**What you will do:** After reading the entries below, report how many lines have the string "clears" in them, giving the number alone.

Collection entries
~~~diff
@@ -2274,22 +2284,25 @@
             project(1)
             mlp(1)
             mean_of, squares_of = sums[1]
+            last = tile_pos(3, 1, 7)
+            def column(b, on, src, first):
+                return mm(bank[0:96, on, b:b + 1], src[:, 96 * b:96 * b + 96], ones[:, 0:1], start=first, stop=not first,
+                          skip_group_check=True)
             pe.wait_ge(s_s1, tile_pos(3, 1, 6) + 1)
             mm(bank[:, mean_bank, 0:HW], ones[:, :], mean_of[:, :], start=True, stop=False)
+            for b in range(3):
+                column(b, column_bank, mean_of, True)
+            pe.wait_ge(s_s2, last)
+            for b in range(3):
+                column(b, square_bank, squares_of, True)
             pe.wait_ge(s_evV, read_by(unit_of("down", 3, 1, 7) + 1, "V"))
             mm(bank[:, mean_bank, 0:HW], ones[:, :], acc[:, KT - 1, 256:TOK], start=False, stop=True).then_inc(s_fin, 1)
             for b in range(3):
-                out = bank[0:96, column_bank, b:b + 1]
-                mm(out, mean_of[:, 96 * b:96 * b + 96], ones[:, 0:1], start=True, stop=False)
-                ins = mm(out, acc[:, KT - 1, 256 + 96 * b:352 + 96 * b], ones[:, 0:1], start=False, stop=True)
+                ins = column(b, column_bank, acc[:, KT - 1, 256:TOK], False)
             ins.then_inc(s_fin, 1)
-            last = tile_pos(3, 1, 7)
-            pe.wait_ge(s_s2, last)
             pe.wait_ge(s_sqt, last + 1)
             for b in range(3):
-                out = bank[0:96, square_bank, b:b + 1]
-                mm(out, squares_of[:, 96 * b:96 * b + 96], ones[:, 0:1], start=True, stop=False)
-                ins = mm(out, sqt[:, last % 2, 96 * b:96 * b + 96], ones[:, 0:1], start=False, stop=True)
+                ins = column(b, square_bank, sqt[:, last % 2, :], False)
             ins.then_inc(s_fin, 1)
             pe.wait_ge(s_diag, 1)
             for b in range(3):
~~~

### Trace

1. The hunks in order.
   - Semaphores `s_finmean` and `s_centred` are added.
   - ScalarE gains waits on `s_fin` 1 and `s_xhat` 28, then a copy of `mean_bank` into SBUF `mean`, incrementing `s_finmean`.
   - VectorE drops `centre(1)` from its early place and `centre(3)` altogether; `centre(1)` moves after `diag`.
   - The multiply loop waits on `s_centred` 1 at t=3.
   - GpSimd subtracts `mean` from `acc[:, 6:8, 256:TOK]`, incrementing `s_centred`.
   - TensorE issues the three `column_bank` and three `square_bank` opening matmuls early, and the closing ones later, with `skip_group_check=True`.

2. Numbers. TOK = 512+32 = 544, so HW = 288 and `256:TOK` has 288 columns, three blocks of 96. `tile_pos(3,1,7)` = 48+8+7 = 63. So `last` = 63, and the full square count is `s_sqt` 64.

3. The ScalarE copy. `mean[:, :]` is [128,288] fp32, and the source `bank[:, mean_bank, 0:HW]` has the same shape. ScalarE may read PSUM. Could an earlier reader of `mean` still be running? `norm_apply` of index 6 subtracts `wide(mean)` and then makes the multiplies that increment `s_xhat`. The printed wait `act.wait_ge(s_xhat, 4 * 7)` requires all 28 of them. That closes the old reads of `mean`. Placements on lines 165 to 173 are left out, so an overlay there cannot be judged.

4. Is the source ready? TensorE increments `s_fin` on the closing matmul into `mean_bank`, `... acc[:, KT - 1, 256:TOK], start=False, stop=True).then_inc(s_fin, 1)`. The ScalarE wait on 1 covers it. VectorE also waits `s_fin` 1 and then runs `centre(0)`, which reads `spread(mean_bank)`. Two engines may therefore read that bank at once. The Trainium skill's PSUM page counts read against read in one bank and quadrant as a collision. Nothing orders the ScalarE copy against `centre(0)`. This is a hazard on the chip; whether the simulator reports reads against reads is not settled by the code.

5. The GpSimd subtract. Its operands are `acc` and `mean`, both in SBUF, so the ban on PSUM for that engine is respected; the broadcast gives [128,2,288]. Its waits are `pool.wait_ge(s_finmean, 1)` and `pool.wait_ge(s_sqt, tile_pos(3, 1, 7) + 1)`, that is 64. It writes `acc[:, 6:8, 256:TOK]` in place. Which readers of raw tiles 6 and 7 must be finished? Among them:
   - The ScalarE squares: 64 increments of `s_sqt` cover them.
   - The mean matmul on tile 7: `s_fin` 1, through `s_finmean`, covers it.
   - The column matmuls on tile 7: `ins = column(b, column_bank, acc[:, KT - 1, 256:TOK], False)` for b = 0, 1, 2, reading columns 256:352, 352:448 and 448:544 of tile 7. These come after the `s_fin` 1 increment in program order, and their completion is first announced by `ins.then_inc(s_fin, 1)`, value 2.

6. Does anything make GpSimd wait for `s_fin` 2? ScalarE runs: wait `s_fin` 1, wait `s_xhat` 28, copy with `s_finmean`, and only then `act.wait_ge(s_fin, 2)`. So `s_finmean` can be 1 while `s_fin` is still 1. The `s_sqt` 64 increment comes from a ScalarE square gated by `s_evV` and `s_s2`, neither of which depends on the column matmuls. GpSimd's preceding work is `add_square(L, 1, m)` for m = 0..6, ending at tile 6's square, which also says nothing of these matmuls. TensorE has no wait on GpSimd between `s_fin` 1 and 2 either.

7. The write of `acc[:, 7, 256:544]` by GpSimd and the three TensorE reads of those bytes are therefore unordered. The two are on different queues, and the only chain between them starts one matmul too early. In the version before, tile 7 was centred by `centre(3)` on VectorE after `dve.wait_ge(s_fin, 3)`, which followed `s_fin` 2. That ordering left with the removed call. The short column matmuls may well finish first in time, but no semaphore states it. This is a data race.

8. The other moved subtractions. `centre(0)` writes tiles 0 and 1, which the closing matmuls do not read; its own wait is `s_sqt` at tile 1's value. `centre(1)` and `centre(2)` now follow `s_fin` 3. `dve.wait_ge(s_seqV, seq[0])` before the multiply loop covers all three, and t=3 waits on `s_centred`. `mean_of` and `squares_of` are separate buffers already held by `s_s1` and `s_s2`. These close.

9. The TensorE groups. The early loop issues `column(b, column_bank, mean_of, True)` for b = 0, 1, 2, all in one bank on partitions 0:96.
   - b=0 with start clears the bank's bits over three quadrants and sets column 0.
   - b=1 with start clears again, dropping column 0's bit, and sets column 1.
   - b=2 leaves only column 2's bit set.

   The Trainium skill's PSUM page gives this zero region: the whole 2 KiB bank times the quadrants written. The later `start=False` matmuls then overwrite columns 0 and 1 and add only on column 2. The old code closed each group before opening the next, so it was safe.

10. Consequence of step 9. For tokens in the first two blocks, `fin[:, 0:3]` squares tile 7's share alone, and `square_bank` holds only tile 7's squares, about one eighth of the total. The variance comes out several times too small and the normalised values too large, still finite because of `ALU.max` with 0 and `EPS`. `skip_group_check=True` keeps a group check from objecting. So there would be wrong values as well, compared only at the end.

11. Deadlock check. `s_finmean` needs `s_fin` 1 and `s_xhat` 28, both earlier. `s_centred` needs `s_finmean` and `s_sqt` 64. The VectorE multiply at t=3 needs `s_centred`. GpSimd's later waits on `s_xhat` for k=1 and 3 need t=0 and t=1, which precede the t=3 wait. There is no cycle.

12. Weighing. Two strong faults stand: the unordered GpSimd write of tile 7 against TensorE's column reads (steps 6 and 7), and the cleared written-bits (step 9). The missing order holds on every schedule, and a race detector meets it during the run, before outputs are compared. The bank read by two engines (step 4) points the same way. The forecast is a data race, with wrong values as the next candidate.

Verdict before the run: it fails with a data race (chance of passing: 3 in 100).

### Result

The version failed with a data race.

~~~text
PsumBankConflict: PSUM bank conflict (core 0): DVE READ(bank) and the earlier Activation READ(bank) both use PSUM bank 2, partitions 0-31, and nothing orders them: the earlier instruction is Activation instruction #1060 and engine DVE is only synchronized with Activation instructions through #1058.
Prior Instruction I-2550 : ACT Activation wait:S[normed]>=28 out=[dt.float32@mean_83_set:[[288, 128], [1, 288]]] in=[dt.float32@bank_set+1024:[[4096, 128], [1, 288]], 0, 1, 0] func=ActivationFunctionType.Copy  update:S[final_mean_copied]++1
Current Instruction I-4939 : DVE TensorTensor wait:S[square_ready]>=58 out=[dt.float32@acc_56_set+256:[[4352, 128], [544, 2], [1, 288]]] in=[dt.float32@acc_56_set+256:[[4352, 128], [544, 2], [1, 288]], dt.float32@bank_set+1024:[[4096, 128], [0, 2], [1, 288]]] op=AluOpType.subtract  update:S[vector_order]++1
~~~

**Answer box:** 2